- [Input records]:
=== Begin Enclosure ===

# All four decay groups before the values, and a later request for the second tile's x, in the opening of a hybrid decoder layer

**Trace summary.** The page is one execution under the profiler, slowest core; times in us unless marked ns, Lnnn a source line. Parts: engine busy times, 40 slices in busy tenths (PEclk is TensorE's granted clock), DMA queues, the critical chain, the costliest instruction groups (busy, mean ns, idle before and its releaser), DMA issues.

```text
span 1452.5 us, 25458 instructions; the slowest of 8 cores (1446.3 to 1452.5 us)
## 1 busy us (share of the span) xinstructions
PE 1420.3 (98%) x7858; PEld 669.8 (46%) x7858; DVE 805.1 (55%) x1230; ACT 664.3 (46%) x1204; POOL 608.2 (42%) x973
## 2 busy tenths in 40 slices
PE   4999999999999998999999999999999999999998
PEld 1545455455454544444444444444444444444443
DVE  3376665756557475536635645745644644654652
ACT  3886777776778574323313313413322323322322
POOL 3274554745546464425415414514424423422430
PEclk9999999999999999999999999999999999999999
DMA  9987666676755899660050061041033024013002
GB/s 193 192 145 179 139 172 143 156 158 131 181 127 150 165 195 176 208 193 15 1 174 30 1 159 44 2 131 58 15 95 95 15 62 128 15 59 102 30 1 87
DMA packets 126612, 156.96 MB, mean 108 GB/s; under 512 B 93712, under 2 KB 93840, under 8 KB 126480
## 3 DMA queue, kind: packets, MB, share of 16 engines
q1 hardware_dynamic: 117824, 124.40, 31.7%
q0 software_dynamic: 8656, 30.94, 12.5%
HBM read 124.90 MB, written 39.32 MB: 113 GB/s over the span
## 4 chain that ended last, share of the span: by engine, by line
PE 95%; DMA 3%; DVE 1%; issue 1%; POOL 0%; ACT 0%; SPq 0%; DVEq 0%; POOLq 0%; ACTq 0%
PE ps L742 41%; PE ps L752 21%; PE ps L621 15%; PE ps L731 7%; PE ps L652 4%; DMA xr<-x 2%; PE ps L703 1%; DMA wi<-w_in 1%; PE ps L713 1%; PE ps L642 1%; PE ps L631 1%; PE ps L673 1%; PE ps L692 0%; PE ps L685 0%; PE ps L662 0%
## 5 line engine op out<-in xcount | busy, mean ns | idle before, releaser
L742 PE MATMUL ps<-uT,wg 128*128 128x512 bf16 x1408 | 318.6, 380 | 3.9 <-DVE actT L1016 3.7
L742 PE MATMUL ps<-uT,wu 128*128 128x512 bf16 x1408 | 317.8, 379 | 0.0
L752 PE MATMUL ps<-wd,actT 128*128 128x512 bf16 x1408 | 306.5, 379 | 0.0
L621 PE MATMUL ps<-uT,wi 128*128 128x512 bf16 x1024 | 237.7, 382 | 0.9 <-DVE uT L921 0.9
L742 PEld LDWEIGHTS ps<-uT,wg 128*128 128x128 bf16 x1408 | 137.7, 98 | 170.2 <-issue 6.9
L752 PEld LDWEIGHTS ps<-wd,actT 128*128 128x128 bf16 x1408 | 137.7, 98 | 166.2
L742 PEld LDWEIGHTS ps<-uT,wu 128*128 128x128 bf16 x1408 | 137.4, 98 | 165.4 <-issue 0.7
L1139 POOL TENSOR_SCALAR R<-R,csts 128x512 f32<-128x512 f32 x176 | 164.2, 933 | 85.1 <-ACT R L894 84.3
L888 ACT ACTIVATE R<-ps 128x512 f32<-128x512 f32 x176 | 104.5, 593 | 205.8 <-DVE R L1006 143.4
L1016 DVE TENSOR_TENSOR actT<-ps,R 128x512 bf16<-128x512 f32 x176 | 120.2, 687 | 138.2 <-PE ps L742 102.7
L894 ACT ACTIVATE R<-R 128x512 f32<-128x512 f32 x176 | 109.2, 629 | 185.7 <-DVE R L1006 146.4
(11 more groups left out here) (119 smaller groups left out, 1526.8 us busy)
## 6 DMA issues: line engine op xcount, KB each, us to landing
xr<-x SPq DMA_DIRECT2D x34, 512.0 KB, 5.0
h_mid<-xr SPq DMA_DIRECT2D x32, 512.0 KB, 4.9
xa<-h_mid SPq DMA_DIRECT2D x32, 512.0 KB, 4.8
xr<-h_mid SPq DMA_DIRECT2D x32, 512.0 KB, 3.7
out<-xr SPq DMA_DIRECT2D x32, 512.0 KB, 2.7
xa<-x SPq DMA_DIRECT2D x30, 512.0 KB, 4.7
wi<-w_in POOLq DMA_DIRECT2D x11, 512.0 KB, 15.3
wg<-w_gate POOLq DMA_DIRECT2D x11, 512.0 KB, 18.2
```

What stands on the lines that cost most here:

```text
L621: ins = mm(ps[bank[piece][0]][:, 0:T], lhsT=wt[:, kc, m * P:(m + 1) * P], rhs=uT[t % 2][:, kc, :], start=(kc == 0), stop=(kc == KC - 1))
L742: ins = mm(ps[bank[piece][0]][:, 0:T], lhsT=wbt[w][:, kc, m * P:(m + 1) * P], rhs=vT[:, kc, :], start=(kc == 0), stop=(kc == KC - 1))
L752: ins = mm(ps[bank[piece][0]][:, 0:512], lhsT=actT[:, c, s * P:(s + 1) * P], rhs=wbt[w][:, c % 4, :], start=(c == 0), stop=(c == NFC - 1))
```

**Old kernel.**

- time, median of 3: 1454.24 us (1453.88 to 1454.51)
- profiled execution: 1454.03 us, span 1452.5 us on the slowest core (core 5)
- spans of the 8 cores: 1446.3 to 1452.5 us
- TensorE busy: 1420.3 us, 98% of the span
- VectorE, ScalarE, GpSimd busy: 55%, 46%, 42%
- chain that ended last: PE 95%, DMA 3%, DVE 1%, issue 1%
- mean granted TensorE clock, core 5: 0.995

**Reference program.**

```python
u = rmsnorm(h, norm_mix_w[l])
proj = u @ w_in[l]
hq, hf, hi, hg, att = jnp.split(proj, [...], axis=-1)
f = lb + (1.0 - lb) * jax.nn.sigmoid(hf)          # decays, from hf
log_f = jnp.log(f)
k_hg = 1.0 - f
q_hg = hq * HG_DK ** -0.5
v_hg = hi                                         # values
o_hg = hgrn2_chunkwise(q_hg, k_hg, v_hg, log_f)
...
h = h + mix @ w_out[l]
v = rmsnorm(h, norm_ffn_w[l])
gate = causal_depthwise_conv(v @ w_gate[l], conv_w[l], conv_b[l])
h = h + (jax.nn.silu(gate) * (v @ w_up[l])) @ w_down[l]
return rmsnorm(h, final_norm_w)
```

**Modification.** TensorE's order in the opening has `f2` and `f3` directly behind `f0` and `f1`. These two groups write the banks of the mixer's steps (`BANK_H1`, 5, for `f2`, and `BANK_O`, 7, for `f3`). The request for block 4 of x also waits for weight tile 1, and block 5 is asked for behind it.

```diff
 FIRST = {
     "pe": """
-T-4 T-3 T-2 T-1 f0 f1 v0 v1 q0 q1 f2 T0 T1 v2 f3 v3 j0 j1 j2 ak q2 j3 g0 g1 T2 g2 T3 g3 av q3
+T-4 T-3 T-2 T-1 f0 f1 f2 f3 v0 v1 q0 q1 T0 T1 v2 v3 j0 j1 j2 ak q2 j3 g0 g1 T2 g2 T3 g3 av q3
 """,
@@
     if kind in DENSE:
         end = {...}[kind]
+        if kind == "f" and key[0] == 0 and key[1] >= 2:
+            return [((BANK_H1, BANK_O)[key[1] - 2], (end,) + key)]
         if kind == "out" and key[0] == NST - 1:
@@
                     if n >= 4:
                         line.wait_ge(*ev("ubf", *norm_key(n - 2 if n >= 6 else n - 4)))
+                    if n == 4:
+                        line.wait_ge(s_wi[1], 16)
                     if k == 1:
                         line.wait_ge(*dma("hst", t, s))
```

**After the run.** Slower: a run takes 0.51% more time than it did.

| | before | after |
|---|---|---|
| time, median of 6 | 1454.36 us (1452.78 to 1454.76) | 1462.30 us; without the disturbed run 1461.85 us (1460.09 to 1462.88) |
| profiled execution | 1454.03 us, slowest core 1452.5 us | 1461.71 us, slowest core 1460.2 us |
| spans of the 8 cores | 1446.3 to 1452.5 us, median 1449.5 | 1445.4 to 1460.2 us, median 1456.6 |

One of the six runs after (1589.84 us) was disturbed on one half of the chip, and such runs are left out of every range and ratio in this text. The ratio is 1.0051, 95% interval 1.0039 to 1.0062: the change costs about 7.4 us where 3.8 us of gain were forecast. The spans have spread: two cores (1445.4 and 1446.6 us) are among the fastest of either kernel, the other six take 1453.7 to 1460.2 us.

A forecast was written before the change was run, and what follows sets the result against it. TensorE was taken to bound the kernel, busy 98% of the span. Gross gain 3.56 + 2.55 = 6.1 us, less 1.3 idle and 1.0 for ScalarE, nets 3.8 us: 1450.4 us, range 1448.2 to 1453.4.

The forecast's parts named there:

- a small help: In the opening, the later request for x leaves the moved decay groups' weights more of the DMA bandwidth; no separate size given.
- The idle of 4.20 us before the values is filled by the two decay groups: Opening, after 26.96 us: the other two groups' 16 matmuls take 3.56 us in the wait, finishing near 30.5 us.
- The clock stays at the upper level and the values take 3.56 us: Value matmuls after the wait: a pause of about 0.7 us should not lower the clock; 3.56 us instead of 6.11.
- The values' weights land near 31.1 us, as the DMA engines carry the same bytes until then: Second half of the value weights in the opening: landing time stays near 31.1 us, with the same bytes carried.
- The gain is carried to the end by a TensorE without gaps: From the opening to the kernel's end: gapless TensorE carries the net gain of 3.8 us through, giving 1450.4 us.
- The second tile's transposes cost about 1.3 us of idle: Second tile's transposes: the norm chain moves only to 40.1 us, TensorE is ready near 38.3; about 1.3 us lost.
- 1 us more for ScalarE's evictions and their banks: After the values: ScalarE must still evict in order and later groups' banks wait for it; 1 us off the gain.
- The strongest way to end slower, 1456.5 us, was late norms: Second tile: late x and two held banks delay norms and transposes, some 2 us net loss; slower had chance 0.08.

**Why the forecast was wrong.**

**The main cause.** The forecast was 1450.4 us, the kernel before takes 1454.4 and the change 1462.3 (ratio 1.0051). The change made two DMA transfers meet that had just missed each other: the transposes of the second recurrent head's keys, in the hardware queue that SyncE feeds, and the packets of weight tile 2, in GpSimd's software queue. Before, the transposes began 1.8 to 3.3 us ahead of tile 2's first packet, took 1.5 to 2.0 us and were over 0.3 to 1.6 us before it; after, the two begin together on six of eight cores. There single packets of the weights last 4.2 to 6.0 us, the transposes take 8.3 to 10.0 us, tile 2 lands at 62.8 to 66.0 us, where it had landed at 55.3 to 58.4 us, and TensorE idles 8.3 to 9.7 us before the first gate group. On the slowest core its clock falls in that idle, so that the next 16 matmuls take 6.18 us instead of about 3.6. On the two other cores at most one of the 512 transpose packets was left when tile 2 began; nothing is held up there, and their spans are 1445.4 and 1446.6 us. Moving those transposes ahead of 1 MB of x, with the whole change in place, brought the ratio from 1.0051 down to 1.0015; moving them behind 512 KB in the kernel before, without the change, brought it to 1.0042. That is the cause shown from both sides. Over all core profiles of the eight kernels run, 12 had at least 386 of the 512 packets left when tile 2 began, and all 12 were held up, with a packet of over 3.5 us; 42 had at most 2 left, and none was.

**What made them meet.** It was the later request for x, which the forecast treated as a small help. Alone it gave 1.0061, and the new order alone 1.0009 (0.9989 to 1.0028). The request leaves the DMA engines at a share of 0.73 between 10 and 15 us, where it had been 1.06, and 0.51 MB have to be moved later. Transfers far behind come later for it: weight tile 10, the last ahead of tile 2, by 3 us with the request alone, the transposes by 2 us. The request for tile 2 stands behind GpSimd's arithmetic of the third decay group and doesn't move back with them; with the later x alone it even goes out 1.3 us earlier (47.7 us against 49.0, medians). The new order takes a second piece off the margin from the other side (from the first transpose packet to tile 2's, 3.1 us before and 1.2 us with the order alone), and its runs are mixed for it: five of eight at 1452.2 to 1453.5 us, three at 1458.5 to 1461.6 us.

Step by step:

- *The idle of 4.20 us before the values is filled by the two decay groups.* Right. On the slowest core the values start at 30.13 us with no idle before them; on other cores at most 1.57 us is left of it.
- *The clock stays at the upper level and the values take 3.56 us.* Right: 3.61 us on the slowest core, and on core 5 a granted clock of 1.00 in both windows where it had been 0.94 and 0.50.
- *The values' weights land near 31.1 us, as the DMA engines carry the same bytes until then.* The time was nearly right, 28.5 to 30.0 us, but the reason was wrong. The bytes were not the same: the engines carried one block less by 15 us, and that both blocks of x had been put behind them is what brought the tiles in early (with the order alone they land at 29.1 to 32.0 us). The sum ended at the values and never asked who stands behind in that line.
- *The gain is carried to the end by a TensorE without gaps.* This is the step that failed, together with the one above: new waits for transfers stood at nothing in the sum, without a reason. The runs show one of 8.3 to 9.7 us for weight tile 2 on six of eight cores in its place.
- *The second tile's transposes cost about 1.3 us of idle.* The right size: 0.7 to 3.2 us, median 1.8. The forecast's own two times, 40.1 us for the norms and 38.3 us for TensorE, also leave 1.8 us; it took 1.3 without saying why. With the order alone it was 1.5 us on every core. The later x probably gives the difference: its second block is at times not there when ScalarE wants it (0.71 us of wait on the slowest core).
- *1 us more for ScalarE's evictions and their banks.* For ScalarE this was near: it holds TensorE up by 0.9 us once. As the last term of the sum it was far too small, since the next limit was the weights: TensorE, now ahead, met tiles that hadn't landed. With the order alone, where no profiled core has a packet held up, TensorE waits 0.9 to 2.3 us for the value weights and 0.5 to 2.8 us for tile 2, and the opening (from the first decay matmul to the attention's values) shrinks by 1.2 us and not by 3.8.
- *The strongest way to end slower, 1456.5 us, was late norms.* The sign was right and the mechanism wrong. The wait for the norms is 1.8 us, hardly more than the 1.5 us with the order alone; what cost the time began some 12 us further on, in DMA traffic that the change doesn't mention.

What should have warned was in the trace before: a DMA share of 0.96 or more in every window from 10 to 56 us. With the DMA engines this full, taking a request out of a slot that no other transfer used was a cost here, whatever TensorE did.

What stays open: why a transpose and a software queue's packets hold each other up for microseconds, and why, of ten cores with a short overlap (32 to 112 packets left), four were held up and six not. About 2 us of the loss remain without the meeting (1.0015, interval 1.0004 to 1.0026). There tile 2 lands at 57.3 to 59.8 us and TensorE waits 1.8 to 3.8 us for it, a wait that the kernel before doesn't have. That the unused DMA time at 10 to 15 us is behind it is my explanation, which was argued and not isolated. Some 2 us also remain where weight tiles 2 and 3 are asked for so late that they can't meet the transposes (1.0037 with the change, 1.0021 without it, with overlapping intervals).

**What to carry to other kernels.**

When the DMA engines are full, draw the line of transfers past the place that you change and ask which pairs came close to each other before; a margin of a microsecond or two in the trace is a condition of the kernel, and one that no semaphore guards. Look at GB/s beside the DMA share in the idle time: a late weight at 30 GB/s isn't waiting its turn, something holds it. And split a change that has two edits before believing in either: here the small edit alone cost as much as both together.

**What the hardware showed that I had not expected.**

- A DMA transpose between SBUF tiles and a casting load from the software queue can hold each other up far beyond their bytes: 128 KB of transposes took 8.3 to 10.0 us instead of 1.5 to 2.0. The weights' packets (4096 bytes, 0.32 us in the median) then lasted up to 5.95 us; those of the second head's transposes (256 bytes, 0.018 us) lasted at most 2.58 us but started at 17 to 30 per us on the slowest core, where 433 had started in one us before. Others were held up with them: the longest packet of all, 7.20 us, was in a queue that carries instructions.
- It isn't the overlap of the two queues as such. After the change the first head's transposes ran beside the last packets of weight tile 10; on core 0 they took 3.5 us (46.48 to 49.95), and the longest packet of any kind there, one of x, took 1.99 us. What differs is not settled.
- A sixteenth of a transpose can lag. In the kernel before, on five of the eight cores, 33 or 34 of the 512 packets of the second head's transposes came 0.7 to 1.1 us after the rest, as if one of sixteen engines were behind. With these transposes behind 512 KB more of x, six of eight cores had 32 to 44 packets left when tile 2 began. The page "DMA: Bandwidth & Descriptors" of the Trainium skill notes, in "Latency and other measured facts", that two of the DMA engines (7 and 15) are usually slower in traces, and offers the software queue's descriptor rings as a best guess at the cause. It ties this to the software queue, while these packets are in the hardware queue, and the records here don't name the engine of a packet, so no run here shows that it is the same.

=== End Enclosure ===
=== Begin Enclosure ===

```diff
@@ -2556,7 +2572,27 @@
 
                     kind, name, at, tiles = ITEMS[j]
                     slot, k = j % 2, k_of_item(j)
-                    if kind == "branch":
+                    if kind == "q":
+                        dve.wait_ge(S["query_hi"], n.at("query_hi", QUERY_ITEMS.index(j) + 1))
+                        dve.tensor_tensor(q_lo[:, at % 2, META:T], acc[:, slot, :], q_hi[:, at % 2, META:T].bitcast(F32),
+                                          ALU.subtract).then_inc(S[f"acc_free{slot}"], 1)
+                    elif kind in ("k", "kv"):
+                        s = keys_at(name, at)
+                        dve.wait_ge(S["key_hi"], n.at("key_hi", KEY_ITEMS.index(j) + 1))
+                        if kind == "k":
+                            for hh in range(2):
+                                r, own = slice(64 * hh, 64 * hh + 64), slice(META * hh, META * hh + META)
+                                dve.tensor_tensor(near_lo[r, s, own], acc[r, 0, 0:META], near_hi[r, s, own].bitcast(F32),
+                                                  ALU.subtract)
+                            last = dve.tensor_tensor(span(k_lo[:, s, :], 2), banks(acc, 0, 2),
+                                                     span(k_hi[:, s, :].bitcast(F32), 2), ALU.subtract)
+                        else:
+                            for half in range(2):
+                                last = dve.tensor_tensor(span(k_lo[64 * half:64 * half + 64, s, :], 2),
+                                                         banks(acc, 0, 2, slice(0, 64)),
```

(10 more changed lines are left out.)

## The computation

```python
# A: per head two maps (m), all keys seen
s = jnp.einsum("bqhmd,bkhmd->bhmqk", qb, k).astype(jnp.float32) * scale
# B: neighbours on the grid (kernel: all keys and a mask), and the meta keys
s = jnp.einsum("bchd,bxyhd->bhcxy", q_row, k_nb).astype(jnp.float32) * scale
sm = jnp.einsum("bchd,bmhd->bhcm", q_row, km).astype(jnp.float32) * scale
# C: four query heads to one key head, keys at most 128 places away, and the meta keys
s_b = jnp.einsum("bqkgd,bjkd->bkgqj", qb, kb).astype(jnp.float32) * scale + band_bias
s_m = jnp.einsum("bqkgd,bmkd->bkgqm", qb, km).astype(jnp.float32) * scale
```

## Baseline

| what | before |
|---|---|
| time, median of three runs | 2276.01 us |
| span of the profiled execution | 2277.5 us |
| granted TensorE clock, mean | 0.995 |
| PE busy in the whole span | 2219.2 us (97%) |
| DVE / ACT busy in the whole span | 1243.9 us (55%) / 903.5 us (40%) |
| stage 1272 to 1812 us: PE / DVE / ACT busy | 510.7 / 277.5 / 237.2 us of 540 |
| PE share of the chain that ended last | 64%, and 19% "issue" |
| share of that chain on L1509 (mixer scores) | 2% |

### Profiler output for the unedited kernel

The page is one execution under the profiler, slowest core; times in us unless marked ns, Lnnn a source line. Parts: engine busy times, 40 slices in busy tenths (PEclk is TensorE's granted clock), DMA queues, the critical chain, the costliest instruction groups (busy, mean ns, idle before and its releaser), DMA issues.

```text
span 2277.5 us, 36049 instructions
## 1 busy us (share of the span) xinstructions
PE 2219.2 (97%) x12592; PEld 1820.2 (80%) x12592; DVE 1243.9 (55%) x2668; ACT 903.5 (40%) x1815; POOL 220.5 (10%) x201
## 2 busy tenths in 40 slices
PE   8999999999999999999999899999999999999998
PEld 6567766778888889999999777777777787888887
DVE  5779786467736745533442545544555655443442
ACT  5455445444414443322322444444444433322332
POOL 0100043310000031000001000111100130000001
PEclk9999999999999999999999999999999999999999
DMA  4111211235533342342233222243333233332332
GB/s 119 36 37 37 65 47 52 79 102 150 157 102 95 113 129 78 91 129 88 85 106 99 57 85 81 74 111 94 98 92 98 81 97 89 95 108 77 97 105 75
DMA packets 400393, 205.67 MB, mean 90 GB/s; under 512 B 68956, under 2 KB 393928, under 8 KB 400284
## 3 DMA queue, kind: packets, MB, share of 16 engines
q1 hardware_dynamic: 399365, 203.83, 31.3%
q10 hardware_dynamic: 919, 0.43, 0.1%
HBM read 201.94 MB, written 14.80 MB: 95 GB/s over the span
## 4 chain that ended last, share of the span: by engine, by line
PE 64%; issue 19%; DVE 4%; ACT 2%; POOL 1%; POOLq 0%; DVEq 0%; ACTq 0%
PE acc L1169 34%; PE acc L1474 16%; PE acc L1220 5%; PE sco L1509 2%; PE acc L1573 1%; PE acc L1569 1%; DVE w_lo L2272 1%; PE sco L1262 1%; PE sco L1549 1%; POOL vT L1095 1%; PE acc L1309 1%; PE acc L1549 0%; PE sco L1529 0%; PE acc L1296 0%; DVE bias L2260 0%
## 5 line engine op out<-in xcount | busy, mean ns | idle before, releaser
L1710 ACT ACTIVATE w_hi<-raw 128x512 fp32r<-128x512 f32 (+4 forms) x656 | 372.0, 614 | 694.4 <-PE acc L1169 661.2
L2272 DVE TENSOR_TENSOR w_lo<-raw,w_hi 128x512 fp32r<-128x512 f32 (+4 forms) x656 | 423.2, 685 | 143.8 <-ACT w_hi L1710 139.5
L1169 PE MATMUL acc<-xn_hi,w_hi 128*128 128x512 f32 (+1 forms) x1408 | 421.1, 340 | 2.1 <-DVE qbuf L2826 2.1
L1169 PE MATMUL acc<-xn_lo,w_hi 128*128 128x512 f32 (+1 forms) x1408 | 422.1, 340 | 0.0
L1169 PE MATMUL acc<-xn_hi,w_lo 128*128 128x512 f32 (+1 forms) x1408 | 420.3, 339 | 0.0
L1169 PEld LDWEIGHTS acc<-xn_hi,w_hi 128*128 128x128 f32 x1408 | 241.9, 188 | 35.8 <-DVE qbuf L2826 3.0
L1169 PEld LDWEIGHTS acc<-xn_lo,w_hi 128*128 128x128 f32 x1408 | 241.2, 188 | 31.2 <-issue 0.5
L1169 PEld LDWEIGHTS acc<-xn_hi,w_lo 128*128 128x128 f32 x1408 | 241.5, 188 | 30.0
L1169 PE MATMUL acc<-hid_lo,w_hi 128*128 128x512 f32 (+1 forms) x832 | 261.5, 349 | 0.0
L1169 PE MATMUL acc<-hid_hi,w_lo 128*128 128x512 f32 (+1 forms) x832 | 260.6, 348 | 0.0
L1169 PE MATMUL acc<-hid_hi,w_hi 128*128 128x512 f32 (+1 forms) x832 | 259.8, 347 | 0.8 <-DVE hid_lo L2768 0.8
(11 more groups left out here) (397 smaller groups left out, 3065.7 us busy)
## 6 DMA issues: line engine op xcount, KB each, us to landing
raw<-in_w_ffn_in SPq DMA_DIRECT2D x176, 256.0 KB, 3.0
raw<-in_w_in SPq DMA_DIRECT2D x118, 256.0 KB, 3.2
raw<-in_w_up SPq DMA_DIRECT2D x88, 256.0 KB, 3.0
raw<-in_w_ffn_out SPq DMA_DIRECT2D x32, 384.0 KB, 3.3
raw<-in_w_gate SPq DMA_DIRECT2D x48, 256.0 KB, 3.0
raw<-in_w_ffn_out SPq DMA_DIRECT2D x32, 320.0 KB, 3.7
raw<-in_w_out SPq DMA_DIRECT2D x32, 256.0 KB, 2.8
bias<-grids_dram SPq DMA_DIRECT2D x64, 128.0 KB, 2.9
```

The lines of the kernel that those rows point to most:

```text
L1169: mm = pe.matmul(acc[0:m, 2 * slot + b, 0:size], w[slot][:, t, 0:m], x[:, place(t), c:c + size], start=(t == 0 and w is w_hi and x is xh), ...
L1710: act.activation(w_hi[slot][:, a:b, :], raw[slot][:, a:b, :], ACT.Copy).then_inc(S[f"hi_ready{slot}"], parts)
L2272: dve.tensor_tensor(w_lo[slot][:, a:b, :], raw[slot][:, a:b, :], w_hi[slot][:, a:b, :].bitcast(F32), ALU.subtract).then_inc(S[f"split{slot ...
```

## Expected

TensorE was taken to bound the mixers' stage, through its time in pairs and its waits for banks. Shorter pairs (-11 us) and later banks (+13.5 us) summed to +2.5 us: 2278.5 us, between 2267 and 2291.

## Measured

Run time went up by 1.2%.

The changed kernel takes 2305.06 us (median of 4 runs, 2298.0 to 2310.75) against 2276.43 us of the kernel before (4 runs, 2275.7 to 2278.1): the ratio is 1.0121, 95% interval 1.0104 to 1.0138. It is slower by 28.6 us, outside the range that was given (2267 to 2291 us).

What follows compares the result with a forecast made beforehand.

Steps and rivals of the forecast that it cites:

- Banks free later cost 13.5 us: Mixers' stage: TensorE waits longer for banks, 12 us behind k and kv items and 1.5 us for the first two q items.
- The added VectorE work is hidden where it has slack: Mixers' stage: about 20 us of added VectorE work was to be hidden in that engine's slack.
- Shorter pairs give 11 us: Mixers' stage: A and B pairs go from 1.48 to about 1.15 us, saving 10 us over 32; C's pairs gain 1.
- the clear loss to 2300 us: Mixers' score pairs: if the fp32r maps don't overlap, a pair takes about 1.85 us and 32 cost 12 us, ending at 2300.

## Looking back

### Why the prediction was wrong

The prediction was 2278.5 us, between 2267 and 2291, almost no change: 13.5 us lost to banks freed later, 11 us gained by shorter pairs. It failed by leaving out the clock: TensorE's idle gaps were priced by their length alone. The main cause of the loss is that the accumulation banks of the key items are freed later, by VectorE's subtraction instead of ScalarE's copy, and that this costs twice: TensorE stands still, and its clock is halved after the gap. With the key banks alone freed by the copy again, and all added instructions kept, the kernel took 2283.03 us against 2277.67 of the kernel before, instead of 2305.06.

=== End Enclosure ===

If a line in the material above holds "changed", copy it.

- [Response box]:
(10 more changed lines are left out.)
The changed kernel takes 2305.06 us (median of 4 runs, 2298.0 to 2310.75) against 2276.43 us of the kernel before (4 runs, 2275.7 to 2278.1): the ratio is 1.0121, 95% interval 1.0104 to 1.0138. It is slower by 28.6 us, outside the range that was given (2267 to 2291 us).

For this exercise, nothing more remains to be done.